Problem | Scan the data, and whenever a line contains "asarray", copy it.

Items from a data source |

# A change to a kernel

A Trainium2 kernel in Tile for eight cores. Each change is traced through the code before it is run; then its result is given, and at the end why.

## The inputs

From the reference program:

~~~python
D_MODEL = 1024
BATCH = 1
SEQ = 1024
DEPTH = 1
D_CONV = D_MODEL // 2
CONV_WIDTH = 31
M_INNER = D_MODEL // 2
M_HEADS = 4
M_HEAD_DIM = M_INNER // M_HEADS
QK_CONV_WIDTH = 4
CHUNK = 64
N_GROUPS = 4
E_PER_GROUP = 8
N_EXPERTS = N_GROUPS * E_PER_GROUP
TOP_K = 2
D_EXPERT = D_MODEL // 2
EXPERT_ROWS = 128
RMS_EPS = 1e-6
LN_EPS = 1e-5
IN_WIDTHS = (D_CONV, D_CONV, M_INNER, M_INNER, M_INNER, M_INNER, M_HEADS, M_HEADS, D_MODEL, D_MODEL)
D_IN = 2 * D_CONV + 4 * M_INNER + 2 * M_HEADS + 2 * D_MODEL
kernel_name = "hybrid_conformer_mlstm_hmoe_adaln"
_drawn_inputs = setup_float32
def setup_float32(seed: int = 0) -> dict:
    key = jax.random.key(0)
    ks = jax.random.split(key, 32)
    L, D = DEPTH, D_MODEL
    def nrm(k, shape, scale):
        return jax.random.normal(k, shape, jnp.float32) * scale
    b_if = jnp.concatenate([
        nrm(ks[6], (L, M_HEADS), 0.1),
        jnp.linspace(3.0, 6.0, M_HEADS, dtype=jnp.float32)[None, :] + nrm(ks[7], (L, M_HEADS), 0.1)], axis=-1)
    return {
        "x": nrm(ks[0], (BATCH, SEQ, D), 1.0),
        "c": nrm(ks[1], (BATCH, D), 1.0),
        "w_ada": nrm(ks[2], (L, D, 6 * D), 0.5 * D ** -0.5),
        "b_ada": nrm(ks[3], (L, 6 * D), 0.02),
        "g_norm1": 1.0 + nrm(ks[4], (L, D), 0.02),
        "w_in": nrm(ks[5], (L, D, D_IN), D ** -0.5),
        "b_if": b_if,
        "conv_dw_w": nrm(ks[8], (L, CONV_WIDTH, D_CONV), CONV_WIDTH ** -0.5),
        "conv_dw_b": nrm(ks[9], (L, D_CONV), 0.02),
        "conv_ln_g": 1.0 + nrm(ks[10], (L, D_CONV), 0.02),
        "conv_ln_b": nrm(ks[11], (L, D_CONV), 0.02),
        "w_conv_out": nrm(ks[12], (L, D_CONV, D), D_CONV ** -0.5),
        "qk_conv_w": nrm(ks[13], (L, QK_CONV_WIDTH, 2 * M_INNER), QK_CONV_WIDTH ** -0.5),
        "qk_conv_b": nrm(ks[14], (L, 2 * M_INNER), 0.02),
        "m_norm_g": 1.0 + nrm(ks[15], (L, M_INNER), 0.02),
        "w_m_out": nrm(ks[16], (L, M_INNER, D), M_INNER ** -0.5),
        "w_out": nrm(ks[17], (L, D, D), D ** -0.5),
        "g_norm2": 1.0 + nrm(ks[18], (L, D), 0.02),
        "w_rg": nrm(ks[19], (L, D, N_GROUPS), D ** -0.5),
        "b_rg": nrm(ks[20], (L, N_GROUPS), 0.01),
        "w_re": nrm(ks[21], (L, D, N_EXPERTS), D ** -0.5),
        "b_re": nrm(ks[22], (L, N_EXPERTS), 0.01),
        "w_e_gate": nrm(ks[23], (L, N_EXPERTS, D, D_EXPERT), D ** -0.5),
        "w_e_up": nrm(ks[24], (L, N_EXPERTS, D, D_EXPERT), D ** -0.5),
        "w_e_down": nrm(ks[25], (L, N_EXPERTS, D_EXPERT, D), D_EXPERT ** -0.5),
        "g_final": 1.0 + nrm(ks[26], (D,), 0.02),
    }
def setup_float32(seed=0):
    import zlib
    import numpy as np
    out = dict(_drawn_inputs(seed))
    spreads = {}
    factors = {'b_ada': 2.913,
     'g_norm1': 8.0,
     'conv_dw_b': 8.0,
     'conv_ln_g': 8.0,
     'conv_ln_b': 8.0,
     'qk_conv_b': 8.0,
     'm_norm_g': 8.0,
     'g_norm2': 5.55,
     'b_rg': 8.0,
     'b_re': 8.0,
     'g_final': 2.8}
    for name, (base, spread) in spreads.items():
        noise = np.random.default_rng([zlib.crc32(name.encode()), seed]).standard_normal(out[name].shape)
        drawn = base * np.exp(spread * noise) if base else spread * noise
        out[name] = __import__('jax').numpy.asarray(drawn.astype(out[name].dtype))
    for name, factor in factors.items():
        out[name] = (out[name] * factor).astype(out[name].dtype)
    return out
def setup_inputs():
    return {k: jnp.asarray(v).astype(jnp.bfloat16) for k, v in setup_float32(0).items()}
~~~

---

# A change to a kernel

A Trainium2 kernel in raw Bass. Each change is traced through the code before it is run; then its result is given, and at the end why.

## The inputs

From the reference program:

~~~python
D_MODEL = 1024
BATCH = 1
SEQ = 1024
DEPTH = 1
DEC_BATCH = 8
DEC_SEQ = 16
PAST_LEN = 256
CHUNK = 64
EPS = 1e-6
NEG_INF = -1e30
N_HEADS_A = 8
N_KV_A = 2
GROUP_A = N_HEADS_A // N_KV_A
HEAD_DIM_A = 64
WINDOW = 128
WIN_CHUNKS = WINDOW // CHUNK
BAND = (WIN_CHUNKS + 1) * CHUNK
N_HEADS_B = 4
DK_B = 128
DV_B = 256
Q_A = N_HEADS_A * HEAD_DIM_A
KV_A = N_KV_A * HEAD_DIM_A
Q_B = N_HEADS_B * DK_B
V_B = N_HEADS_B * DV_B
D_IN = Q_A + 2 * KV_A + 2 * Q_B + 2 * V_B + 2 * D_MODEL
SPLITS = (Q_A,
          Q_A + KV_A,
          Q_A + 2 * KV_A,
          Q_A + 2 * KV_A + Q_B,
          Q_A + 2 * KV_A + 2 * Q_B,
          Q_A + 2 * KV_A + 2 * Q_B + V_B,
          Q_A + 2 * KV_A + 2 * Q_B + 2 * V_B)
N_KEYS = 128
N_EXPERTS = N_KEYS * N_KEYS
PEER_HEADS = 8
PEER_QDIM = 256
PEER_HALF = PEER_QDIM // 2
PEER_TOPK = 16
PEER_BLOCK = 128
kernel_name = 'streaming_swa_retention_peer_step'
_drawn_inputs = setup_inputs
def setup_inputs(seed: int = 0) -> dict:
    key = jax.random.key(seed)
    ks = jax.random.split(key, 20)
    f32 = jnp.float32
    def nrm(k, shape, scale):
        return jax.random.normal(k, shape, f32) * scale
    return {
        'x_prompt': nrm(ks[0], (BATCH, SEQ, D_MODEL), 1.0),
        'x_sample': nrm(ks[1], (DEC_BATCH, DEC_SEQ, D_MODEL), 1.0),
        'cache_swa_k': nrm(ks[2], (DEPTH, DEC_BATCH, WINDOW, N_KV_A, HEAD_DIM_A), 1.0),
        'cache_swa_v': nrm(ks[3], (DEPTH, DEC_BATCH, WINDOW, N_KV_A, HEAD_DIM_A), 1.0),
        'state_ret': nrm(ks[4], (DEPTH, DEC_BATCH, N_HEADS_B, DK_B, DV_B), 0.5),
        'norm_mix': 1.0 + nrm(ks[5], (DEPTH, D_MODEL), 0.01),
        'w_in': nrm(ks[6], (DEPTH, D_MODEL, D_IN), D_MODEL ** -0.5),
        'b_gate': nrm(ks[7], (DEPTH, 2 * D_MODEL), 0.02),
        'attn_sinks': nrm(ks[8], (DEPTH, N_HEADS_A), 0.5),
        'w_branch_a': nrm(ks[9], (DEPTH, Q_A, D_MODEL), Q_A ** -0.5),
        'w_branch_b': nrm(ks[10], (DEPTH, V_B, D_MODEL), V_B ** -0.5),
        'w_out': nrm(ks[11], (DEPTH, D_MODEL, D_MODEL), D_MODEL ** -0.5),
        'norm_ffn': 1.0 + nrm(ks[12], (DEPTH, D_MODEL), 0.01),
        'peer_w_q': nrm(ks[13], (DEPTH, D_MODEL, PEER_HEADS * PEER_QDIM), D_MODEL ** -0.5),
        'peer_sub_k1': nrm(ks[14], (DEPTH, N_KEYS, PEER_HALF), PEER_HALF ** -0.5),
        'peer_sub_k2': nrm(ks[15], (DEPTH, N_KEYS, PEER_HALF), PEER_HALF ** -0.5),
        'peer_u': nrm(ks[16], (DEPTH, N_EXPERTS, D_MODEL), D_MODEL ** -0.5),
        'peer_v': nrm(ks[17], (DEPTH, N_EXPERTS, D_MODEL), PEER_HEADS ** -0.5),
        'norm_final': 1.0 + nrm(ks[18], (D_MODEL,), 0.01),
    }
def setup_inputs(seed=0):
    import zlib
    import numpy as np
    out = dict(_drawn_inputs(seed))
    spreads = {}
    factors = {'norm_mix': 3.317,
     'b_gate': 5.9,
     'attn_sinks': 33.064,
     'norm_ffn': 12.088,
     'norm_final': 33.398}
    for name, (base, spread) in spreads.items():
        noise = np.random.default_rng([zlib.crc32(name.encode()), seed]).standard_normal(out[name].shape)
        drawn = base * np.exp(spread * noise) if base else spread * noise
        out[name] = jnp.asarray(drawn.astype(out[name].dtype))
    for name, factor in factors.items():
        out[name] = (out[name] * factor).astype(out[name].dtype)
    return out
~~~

==

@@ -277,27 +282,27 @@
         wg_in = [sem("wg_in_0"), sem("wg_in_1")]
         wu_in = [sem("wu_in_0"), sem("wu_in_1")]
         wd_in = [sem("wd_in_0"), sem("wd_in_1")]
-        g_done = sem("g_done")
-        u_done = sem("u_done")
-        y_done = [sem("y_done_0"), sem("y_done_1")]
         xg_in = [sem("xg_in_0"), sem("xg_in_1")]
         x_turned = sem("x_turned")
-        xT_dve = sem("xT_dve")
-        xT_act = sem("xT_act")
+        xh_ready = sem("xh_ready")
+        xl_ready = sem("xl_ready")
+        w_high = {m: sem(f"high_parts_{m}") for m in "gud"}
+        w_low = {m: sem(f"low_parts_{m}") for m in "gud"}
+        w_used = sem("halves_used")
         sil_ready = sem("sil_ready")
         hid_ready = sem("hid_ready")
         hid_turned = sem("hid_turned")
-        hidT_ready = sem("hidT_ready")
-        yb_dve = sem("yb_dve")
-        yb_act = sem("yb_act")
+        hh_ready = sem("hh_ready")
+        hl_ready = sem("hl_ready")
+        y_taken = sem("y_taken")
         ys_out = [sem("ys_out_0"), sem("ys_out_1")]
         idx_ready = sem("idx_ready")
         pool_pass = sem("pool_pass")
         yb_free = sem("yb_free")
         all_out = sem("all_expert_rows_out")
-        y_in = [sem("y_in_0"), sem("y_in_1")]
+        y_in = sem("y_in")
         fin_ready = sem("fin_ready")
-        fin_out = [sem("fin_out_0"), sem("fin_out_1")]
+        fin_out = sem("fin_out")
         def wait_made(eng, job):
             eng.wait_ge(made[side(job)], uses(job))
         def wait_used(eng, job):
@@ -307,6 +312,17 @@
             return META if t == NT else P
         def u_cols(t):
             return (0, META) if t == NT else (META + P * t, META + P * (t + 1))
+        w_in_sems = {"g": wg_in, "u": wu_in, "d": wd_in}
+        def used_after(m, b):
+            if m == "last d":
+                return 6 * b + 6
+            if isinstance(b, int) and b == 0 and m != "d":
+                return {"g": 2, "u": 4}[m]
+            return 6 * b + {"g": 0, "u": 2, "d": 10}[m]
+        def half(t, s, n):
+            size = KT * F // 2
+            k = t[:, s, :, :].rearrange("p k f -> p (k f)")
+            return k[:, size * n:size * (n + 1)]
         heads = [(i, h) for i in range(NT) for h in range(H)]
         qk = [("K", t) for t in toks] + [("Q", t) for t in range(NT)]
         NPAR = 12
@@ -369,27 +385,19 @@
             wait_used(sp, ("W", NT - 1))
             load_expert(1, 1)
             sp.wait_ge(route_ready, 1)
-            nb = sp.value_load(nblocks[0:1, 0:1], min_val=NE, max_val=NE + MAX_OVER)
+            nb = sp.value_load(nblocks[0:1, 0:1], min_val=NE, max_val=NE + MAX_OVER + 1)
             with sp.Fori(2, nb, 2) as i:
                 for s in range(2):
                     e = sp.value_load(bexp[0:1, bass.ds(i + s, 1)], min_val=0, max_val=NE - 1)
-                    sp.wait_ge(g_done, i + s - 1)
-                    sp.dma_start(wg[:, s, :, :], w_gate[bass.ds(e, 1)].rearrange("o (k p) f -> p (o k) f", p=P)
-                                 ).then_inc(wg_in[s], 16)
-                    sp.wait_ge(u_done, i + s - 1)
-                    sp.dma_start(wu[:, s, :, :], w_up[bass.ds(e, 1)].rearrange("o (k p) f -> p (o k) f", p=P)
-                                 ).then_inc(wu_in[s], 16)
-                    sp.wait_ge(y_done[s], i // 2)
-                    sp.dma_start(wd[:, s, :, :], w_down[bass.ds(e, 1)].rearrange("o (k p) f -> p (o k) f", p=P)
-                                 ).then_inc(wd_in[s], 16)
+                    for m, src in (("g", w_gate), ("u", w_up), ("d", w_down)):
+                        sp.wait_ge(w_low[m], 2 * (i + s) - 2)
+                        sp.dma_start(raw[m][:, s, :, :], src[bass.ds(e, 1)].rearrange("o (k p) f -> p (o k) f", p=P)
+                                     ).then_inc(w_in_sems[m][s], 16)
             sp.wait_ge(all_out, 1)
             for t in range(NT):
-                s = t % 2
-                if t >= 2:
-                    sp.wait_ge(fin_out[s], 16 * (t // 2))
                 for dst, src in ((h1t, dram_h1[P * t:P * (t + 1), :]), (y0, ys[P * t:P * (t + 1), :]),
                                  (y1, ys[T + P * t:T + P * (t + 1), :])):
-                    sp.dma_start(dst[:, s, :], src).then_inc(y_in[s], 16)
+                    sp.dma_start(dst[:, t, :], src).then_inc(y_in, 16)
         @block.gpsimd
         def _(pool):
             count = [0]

The answer |
        out[name] = __import__('jax').numpy.asarray(drawn.astype(out[name].dtype))
    return {k: jnp.asarray(v).astype(jnp.bfloat16) for k, v in setup_float32(0).items()}
        out[name] = jnp.asarray(drawn.astype(out[name].dtype))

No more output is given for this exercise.